» Your instructions
Go over the data and keep only the lines that include "Some".
═══ Data
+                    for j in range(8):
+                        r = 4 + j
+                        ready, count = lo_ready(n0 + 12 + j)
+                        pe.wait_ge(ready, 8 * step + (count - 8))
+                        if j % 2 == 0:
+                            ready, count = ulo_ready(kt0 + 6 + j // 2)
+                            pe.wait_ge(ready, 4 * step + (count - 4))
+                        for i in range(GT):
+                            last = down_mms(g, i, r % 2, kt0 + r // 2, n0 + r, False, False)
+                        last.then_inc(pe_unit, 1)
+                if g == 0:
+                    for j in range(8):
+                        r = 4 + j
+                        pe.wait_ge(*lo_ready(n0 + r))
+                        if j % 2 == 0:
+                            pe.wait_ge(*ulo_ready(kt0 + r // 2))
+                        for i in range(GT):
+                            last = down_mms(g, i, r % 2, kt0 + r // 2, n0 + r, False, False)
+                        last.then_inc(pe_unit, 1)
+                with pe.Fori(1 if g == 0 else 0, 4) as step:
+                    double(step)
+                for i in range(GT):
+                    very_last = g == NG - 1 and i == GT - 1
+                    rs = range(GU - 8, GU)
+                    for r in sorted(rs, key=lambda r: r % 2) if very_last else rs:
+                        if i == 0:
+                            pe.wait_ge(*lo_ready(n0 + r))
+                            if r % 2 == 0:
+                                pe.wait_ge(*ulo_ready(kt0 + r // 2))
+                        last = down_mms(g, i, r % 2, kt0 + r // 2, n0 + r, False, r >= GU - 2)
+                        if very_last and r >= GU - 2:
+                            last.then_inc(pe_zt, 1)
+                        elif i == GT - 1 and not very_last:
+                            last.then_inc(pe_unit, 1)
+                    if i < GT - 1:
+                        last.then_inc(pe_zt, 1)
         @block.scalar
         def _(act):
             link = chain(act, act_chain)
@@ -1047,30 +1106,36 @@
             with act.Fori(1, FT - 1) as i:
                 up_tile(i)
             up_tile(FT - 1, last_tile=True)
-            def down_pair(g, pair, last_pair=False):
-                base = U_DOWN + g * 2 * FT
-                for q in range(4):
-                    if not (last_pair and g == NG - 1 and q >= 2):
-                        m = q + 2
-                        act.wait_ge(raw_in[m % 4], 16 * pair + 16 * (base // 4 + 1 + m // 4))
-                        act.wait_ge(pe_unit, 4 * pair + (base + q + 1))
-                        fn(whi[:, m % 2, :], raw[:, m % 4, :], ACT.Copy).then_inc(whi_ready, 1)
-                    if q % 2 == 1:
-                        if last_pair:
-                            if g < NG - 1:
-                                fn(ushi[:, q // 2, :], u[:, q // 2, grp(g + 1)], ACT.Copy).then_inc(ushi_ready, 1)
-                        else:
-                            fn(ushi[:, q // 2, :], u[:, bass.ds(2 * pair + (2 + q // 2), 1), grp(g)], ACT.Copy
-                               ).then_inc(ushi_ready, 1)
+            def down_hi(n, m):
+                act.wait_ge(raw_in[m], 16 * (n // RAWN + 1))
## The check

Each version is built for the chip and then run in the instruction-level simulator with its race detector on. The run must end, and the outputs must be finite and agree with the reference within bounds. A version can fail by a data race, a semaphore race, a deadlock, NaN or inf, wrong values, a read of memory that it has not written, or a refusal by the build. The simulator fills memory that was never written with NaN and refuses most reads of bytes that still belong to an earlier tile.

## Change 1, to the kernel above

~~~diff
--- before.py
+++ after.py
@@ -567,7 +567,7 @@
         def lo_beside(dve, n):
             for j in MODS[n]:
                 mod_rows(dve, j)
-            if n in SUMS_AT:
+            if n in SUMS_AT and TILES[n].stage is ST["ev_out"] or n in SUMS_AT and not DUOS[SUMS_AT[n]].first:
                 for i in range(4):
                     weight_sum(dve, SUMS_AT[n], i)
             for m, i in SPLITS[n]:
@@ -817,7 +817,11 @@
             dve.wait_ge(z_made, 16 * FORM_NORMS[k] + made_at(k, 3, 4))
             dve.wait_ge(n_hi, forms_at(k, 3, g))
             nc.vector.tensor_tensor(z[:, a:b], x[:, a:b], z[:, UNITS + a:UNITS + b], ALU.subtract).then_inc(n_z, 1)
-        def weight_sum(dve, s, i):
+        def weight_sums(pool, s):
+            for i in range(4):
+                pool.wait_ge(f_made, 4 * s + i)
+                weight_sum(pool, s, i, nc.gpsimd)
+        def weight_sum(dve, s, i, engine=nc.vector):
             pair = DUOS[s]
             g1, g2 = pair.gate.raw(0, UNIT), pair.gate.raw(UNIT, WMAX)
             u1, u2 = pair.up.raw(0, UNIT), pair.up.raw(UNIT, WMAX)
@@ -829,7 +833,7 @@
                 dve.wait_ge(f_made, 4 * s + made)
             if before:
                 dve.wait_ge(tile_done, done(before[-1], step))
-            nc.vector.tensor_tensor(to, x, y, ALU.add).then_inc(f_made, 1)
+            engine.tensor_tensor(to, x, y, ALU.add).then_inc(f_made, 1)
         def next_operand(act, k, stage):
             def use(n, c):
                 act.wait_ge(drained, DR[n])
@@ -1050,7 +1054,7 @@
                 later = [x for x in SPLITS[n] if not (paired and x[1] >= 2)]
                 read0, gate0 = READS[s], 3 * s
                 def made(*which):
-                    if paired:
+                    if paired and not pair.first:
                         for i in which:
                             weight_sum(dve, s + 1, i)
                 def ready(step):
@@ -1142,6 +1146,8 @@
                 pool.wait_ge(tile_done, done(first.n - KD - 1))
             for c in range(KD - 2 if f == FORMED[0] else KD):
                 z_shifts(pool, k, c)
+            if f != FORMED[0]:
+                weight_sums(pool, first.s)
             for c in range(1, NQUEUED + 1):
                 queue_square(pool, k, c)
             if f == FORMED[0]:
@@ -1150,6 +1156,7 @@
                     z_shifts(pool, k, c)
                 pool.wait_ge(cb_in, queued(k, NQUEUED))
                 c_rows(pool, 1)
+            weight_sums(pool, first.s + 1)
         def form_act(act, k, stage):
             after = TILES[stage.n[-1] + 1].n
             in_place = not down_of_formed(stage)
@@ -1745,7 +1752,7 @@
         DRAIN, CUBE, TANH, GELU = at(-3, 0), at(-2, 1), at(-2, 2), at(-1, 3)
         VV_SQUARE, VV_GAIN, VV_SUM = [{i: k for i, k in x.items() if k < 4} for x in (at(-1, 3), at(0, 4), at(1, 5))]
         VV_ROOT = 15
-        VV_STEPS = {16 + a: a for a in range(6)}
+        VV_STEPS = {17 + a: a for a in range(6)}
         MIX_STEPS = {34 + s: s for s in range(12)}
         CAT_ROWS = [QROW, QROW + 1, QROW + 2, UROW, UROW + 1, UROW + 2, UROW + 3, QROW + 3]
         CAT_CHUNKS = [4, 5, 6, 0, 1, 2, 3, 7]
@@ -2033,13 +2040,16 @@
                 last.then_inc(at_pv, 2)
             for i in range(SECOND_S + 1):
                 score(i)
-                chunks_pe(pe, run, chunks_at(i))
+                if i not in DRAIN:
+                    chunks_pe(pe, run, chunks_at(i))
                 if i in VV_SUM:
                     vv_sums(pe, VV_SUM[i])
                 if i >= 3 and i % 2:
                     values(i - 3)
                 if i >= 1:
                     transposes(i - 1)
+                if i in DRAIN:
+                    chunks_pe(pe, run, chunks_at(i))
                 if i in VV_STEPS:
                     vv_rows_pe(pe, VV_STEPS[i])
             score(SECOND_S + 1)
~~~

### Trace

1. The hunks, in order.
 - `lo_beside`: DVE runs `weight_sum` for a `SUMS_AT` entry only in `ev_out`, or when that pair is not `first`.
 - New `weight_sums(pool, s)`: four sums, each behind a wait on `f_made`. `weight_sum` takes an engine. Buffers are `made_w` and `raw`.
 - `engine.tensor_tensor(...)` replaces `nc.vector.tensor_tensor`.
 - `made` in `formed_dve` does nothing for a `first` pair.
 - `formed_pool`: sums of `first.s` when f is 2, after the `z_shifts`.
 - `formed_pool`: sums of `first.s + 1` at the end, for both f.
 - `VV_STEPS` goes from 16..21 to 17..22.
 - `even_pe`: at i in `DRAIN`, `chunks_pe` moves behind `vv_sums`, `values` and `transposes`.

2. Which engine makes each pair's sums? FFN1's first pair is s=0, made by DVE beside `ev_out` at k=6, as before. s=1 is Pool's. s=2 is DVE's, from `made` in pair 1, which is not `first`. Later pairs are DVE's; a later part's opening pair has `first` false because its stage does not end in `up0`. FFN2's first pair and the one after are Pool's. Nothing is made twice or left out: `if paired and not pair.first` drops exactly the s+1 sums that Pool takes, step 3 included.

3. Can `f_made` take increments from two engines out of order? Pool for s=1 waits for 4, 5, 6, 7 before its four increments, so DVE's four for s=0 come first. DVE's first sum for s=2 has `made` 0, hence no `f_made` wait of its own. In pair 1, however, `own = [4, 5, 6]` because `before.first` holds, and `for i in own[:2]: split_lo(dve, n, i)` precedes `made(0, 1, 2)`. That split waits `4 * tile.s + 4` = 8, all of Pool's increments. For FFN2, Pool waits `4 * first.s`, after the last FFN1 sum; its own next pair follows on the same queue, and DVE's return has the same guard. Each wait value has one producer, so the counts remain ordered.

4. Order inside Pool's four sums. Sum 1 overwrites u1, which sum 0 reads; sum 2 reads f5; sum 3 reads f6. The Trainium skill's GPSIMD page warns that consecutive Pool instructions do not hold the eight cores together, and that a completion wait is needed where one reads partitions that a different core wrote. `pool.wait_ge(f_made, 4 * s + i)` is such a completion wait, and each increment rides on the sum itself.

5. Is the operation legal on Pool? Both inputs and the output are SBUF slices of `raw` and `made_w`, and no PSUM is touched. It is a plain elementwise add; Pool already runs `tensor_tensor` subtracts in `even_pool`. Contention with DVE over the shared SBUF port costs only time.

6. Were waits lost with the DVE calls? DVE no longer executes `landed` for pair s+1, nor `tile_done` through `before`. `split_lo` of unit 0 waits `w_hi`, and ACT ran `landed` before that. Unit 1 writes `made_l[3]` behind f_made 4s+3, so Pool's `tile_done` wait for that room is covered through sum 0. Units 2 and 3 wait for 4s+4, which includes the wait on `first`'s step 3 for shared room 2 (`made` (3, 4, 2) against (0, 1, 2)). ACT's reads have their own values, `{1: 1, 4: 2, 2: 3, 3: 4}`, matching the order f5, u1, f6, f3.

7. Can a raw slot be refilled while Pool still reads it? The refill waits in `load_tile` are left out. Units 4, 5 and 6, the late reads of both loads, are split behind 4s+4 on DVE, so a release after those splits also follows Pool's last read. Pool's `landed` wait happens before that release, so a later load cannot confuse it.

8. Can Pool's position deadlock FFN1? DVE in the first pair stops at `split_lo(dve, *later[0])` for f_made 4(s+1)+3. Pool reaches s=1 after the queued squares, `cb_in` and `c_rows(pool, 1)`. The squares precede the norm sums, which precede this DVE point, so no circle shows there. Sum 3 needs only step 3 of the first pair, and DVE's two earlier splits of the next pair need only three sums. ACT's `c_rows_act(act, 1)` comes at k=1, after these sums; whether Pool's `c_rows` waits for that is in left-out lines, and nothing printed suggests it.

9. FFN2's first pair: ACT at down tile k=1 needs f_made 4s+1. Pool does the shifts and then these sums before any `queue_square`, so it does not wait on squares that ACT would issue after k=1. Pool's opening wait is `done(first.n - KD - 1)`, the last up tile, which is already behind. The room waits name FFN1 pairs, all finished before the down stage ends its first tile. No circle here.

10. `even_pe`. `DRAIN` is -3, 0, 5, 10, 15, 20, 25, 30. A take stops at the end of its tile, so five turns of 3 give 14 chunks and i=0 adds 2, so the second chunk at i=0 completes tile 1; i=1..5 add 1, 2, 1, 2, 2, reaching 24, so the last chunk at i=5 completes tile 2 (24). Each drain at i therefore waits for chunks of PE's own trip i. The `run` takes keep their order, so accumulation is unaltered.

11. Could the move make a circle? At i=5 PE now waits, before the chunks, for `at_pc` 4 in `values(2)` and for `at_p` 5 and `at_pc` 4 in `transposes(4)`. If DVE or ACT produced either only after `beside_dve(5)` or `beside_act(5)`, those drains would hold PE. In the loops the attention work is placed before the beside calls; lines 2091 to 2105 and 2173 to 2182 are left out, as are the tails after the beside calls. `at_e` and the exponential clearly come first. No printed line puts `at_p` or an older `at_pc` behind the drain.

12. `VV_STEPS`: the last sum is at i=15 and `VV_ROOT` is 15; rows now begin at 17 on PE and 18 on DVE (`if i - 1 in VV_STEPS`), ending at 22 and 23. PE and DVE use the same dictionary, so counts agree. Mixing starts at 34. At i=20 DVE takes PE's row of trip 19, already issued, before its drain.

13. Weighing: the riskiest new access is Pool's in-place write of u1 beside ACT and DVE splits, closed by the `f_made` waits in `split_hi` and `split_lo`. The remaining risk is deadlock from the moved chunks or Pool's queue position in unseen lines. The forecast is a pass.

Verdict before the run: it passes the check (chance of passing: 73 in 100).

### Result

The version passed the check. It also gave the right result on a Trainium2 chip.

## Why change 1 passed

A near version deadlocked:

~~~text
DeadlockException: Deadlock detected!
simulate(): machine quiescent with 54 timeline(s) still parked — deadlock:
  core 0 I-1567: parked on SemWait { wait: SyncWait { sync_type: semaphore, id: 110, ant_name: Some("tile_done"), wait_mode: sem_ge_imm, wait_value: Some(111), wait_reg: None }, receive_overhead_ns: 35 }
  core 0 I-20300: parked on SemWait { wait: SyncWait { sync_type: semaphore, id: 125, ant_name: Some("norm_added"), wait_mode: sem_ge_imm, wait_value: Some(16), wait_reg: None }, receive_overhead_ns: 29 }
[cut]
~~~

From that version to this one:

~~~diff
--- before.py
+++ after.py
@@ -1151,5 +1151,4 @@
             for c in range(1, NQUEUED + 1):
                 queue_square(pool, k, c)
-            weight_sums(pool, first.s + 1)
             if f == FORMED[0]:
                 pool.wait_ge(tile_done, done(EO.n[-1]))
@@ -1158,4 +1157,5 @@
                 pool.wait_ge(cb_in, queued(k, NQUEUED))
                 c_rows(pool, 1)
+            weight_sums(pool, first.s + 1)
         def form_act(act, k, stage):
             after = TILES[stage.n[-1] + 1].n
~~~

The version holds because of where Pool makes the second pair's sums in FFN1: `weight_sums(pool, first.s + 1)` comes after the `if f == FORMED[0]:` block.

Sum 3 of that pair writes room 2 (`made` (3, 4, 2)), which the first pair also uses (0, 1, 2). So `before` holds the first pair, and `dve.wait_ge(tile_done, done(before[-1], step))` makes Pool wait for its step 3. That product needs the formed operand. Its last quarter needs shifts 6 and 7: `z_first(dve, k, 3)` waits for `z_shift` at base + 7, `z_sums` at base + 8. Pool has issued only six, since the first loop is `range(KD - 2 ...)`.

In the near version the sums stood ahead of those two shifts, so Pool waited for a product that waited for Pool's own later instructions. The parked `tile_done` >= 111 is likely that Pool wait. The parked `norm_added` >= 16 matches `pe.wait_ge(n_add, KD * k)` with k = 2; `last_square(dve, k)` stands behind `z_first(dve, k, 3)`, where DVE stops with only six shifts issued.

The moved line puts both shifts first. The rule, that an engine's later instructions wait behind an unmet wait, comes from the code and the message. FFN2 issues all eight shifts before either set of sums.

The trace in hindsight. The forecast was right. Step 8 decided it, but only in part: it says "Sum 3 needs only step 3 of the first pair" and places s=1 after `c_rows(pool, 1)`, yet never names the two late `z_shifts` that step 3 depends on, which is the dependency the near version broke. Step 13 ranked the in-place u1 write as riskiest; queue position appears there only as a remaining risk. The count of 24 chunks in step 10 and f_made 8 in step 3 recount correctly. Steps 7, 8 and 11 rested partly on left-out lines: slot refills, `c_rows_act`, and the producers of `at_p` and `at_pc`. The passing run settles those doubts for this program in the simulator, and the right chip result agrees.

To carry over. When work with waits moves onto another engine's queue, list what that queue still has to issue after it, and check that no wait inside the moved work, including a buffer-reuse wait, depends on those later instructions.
══════
» Solution for this problem
  core 0 I-1567: parked on SemWait { wait: SyncWait { sync_type: semaphore, id: 110, ant_name: Some("tile_done"), wait_mode: sem_ge_imm, wait_value: Some(111), wait_reg: None }, receive_overhead_ns: 35 }
  core 0 I-20300: parked on SemWait { wait: SyncWait { sync_type: semaphore, id: 125, ant_name: Some("norm_added"), wait_mode: sem_ge_imm, wait_value: Some(16), wait_reg: None }, receive_overhead_ns: 29 }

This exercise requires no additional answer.